[Records from a data collection]
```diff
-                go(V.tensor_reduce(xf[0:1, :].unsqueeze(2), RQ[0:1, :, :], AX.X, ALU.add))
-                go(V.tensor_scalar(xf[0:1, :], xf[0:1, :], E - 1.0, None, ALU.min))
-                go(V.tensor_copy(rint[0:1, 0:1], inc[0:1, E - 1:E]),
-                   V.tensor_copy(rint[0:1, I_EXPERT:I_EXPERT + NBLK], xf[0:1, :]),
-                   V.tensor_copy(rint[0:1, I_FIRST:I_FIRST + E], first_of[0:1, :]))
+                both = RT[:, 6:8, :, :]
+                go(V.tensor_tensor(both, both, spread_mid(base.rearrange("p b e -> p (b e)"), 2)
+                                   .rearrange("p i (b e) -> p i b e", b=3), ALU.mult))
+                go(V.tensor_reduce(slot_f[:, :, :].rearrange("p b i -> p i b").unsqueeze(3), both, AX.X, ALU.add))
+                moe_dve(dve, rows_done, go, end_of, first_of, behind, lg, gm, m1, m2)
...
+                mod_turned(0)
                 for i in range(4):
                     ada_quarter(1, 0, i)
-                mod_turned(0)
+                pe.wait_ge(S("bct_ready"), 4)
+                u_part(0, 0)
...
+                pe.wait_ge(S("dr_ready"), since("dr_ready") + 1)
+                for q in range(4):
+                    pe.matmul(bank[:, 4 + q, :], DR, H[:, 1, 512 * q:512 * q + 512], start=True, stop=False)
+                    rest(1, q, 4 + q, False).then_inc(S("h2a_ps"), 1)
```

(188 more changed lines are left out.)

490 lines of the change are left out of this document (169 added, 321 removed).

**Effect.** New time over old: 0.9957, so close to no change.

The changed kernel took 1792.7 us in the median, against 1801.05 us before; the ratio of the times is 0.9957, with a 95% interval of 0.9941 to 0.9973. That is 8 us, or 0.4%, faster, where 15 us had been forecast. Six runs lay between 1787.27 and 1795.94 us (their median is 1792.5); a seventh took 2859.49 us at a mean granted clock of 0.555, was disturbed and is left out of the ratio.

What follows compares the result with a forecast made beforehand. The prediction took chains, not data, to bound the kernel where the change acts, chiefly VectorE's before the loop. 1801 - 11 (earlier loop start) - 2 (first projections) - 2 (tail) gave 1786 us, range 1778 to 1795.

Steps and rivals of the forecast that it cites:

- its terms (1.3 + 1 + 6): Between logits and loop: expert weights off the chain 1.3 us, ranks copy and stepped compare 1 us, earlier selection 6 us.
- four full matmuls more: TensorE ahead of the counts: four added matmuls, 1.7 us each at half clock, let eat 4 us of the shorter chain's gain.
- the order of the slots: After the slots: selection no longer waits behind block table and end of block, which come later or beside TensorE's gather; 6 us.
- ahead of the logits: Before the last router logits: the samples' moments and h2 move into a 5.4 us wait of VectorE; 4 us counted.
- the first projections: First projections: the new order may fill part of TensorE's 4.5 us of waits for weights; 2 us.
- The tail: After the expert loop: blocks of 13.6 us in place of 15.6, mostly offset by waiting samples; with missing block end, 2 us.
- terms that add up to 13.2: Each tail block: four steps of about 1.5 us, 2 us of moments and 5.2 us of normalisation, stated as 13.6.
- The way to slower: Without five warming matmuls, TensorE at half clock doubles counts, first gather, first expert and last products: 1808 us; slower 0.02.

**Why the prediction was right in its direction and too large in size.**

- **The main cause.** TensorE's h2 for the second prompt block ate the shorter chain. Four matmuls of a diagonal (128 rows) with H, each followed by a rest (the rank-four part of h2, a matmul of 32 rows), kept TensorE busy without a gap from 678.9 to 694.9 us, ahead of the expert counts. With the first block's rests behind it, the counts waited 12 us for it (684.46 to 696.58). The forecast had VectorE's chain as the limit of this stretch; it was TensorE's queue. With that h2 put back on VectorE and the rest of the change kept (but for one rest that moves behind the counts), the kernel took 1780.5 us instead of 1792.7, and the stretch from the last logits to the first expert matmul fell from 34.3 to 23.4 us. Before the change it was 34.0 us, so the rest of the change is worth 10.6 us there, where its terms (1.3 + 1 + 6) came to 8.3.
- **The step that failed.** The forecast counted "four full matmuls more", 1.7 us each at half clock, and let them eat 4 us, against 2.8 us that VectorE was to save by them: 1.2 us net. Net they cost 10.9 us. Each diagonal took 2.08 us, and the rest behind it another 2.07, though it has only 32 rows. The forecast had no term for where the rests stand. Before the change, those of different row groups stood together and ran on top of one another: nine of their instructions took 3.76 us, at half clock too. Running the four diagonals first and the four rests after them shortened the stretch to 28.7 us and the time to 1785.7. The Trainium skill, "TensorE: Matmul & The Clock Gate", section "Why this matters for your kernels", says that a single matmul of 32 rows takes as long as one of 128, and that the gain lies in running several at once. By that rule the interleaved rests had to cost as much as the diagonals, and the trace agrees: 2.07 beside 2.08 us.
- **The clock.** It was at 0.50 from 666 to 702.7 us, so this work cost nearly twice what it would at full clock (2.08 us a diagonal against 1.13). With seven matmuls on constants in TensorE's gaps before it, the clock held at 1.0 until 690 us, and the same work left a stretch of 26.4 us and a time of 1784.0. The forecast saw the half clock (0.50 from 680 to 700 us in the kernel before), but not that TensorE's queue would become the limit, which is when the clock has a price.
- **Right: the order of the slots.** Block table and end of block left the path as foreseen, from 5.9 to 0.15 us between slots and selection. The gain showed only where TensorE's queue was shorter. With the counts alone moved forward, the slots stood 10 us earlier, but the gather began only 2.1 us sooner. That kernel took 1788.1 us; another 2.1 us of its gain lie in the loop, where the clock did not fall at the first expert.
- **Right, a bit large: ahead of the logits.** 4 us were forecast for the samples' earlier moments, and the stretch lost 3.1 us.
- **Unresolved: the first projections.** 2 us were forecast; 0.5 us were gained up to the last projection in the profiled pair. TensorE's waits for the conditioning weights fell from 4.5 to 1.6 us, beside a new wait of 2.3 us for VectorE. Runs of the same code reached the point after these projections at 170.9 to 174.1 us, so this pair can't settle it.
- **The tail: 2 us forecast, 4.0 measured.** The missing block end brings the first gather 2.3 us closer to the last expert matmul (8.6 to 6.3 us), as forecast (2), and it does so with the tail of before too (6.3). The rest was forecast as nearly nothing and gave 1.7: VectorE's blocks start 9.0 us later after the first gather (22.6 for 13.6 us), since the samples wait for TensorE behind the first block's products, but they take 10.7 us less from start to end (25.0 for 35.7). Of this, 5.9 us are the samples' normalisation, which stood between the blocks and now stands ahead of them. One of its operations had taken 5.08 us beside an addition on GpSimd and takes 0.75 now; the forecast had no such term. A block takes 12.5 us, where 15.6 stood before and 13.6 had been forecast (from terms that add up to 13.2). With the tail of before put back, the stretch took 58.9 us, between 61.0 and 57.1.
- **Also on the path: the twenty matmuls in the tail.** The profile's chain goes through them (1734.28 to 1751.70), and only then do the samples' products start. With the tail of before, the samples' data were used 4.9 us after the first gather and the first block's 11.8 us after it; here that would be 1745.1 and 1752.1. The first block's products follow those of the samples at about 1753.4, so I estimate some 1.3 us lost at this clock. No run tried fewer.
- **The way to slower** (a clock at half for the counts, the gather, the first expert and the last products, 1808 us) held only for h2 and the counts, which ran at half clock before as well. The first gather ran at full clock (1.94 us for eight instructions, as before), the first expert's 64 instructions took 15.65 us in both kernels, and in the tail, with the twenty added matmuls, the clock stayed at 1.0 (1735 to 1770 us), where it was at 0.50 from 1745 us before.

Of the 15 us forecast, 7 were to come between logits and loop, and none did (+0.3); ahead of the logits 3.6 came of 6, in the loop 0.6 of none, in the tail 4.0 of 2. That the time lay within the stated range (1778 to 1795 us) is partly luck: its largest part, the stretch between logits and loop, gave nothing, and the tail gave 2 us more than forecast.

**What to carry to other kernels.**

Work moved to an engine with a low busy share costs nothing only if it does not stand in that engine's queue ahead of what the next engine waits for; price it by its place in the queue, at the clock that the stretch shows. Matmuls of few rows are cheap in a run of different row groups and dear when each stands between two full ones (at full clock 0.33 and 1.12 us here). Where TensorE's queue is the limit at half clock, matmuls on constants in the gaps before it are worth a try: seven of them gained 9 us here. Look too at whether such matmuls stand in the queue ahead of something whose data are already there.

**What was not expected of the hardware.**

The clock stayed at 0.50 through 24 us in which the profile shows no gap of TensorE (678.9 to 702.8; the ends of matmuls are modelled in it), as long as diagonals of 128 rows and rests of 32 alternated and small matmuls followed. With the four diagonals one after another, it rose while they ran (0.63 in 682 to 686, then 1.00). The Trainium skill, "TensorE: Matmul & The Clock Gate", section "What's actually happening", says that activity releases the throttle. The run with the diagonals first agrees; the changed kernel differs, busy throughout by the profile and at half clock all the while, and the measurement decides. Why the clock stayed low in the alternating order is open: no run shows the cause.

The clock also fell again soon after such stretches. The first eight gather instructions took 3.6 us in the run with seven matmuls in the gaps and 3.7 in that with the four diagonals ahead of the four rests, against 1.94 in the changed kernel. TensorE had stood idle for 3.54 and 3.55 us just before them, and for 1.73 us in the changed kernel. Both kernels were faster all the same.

:: Task item ::
Beginning at the line above that contains "- the order", return each line exactly through the line that contains "- ahead of the", and no others.

:: Response area ::
- the order of the slots: After the slots: selection no longer waits behind block table and end of block, which come later or beside TensorE's gather; 6 us.
- ahead of the logits: Before the last router logits: the samples' moments and h2 move into a 5.4 us wait of VectorE; 4 us counted.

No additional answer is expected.